- Opening Delimiter -

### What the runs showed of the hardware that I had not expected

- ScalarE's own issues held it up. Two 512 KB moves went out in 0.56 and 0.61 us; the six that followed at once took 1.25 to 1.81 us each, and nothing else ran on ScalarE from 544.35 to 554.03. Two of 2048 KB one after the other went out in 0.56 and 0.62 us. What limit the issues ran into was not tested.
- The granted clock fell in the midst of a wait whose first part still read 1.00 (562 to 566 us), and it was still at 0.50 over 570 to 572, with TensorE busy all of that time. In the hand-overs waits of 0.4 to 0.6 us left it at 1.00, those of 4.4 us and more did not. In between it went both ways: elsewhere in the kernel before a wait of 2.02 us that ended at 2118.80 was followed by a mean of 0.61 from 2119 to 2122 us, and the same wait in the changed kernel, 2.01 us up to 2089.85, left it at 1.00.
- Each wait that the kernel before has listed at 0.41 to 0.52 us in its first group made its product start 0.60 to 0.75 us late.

- Closing Delimiter -

* Aim of the task
Print the data word for word.

* Task answer
### What the runs showed of the hardware that I had not expected

- ScalarE's own issues held it up. Two 512 KB moves went out in 0.56 and 0.61 us; the six that followed at once took 1.25 to 1.81 us each, and nothing else ran on ScalarE from 544.35 to 554.03. Two of 2048 KB one after the other went out in 0.56 and 0.62 us. What limit the issues ran into was not tested.
- The granted clock fell in the midst of a wait whose first part still read 1.00 (562 to 566 us), and it was still at 0.50 over 570 to 572, with TensorE busy all of that time. In the hand-overs waits of 0.4 to 0.6 us left it at 1.00, those of 4.4 us and more did not. In between it went both ways: elsewhere in the kernel before a wait of 2.02 us that ended at 2118.80 was followed by a mean of 0.61 from 2119 to 2122 us, and the same wait in the changed kernel, 2.01 us up to 2089.85, left it at 1.00.
- Each wait that the kernel before has listed at 0.41 to 0.52 us in its first group made its product start 0.60 to 0.75 us late.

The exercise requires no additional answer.